(Beginning of Source data)

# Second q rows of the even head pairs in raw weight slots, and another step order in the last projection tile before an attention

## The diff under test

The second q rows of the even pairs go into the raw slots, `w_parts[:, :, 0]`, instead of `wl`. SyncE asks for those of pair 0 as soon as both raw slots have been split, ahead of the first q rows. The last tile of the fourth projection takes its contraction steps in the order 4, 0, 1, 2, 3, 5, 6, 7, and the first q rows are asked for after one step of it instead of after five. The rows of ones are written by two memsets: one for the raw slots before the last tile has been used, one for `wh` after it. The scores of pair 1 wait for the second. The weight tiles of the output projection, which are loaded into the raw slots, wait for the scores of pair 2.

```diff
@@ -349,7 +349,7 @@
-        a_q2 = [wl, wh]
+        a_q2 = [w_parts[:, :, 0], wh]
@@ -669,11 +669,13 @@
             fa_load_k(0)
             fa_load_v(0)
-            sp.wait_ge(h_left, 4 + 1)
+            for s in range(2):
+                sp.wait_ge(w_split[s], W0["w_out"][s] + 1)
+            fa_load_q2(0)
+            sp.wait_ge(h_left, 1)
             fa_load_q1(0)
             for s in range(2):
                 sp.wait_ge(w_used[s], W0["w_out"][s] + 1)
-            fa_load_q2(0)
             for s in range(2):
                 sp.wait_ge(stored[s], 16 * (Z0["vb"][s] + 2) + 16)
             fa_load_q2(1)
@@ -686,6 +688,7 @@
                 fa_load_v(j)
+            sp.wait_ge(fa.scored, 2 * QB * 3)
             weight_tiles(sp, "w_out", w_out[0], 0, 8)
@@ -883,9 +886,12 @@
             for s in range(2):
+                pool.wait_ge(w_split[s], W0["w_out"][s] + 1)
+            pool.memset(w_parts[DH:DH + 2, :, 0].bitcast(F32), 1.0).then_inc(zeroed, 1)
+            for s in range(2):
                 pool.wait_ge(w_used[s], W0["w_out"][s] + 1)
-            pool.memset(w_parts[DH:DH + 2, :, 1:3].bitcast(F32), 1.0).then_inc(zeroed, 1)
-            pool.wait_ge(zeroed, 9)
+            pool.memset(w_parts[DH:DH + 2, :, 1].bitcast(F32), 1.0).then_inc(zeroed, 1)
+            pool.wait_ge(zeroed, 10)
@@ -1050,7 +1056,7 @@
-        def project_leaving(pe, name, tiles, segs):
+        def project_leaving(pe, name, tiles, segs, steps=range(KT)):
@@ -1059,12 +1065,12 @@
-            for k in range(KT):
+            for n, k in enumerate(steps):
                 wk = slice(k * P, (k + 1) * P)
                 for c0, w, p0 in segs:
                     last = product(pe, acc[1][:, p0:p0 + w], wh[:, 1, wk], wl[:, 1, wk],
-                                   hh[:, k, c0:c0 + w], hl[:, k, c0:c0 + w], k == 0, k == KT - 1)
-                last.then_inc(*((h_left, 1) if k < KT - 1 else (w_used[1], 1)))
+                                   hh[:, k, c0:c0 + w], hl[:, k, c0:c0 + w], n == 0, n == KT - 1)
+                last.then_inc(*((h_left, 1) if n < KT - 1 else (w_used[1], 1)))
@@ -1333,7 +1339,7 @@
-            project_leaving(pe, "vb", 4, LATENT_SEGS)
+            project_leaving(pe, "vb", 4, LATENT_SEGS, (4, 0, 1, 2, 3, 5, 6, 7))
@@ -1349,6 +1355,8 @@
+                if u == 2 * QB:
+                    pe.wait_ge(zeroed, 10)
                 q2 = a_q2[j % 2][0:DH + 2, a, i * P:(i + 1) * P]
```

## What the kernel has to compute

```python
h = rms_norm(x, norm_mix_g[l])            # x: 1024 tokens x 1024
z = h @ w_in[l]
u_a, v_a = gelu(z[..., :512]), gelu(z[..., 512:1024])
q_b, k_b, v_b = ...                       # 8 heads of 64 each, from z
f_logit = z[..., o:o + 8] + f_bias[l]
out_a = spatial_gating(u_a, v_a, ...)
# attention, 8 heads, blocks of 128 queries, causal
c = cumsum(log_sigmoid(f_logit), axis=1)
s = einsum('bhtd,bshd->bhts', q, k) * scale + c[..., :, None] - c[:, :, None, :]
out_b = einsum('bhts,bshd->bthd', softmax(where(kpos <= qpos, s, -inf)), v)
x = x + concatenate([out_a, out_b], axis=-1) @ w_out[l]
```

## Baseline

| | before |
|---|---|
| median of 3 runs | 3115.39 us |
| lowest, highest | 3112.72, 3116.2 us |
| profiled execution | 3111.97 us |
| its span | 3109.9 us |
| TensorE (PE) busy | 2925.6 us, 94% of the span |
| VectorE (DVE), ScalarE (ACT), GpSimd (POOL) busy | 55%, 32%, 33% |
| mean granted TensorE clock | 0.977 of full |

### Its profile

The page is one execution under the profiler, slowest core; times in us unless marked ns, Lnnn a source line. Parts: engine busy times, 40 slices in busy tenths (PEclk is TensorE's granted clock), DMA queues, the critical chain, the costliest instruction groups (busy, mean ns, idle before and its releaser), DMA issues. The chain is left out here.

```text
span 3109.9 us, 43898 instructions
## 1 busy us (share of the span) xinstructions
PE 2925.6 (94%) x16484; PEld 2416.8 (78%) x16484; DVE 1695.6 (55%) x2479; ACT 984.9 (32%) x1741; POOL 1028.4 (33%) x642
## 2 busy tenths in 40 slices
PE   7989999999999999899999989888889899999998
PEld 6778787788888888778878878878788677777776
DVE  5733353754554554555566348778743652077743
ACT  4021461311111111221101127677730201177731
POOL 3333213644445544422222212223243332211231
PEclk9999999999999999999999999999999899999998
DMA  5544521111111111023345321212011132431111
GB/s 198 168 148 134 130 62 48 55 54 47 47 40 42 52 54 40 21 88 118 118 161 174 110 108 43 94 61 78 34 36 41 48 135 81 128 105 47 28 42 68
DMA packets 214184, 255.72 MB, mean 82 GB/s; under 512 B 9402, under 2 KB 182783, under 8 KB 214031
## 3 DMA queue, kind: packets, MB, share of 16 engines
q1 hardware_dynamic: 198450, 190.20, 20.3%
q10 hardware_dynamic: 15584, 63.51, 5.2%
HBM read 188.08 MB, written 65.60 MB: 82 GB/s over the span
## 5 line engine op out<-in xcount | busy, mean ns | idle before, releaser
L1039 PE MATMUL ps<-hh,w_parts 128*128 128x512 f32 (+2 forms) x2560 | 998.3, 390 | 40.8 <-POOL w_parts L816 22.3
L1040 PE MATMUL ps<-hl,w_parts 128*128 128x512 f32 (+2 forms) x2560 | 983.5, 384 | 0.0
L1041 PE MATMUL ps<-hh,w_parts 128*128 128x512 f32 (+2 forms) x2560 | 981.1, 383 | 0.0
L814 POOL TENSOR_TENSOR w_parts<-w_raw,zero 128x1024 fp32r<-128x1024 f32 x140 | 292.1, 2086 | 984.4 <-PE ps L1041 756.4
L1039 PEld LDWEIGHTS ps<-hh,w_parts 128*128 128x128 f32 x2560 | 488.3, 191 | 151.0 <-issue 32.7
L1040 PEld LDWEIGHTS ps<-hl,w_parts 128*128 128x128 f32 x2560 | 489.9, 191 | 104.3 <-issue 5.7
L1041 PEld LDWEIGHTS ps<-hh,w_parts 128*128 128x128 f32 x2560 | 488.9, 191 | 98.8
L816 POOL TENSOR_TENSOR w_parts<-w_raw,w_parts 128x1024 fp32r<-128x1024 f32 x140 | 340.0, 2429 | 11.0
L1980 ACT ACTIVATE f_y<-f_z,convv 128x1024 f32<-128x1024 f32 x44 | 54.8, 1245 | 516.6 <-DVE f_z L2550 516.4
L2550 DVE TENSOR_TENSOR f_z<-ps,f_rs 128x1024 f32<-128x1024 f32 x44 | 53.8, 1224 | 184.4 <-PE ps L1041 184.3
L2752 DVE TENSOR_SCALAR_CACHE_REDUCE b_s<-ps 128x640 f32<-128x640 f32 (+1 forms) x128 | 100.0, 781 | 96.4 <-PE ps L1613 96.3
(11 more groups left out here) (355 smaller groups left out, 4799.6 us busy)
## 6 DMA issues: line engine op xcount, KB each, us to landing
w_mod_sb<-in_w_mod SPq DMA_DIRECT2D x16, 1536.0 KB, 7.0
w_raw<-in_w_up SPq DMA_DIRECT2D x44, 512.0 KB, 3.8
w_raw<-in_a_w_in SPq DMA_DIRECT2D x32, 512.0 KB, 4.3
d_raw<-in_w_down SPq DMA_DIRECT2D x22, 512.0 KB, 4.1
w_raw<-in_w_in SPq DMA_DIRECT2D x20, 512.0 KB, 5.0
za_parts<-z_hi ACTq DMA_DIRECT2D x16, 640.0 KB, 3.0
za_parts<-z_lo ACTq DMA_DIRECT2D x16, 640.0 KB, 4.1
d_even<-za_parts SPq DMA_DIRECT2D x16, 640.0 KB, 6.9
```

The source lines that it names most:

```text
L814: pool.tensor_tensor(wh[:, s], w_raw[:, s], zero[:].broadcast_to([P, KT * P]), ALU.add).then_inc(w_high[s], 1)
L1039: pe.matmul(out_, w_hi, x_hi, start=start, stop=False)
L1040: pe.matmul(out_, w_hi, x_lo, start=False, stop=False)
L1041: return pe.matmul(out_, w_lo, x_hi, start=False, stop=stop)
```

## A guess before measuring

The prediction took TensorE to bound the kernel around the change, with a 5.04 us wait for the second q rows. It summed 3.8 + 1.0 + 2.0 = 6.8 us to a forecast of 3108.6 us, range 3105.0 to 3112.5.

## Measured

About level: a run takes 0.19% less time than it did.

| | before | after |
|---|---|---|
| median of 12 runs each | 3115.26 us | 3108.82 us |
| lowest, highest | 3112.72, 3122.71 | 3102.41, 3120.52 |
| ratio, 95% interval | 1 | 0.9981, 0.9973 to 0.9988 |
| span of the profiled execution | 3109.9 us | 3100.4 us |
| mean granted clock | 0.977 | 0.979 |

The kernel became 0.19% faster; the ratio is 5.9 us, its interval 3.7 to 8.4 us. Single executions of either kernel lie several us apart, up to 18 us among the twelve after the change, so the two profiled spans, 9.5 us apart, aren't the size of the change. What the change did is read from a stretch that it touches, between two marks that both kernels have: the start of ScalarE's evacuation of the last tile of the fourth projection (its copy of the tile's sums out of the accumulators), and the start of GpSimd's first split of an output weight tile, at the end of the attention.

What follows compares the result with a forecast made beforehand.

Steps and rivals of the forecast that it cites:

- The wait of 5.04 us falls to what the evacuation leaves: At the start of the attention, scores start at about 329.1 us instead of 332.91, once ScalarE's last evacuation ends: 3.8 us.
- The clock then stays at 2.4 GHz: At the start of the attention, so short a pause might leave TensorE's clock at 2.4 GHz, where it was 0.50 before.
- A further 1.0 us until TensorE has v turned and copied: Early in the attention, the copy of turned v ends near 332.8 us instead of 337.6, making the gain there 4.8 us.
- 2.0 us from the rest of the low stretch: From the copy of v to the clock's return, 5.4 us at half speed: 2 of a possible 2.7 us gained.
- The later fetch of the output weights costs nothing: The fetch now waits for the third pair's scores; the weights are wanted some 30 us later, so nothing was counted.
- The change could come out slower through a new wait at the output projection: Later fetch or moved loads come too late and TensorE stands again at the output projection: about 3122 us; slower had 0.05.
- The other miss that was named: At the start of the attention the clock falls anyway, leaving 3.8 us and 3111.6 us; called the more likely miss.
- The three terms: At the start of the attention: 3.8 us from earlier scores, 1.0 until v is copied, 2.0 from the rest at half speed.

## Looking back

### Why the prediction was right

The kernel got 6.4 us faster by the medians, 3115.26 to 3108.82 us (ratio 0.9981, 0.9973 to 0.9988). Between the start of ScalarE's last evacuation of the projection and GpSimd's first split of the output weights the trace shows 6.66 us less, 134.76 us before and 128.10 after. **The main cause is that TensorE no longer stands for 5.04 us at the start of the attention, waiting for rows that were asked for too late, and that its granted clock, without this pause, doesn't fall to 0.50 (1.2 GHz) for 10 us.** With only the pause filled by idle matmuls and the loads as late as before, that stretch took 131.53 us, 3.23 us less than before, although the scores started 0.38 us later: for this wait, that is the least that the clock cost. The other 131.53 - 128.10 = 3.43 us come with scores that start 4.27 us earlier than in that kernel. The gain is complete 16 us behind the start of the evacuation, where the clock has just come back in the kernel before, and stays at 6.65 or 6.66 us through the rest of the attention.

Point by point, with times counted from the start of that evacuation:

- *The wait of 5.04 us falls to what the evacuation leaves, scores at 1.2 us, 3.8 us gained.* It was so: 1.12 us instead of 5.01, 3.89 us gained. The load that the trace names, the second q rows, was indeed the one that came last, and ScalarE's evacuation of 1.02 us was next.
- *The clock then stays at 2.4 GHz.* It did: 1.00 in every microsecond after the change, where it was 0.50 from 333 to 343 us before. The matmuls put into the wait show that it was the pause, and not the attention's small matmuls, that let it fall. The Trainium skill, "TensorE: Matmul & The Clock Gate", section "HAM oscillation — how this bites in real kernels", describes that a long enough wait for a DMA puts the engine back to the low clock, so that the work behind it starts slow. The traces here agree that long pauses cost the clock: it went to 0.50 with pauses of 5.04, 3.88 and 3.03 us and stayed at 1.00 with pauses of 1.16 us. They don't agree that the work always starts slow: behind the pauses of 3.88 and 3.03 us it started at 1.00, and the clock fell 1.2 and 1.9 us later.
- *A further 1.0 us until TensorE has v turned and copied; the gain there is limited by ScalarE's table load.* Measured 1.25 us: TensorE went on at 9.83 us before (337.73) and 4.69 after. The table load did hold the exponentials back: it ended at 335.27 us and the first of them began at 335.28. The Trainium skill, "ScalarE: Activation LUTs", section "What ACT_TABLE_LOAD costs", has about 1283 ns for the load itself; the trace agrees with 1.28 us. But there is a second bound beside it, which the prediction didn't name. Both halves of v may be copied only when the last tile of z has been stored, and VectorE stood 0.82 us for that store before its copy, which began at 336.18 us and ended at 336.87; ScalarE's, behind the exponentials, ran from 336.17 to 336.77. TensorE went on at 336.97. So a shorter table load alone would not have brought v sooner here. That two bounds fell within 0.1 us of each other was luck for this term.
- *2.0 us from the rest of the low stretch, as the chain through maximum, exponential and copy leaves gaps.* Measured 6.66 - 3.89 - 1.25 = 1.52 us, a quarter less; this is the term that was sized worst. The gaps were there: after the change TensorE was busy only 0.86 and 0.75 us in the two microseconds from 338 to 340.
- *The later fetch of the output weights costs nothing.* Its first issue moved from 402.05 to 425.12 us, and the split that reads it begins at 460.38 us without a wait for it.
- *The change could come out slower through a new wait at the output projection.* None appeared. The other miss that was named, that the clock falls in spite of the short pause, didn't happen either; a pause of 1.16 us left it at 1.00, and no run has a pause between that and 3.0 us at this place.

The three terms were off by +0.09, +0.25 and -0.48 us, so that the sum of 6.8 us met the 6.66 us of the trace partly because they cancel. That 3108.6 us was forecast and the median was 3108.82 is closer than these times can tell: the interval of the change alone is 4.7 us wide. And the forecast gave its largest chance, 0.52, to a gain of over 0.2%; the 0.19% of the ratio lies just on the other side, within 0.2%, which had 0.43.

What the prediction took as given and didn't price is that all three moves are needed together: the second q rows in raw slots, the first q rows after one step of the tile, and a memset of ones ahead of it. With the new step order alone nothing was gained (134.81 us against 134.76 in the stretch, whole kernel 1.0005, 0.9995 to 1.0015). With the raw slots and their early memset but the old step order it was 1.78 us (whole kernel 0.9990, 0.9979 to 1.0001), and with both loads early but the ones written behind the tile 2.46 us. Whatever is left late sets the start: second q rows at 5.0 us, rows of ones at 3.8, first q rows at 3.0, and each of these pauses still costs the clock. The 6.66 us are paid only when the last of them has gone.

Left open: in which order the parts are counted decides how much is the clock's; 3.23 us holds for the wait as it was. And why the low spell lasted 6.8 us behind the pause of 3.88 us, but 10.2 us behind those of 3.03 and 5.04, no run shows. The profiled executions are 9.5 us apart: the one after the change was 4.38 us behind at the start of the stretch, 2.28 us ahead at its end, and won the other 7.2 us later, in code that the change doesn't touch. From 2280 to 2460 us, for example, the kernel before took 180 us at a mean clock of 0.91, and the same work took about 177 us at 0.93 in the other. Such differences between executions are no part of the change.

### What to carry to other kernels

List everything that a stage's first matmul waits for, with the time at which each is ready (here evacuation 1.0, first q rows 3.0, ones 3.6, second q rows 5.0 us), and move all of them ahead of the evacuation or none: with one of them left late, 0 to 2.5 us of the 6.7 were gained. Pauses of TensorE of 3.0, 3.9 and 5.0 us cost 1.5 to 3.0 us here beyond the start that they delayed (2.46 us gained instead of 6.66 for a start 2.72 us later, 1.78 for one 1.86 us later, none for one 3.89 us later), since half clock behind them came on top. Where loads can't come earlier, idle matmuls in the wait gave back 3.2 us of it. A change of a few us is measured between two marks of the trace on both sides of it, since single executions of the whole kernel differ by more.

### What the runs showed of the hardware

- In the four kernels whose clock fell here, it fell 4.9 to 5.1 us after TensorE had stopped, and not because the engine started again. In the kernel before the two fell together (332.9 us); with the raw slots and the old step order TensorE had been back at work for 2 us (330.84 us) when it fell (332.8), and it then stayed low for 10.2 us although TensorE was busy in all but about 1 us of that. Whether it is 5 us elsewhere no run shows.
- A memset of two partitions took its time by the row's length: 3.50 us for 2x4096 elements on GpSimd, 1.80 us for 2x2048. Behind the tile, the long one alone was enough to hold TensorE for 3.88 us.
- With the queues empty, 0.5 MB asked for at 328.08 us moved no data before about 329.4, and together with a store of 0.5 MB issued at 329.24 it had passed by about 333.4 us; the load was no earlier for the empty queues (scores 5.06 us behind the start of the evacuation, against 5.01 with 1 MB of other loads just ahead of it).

(End of Source data)

*Work order:*
Return, exactly as they stand, the lines from the start of the records above through the line with "## The diff under test", both ends included, and no other lines.

*Exercise answer:*
# Second q rows of the even head pairs in raw weight slots, and another step order in the last projection tile before an attention

## The diff under test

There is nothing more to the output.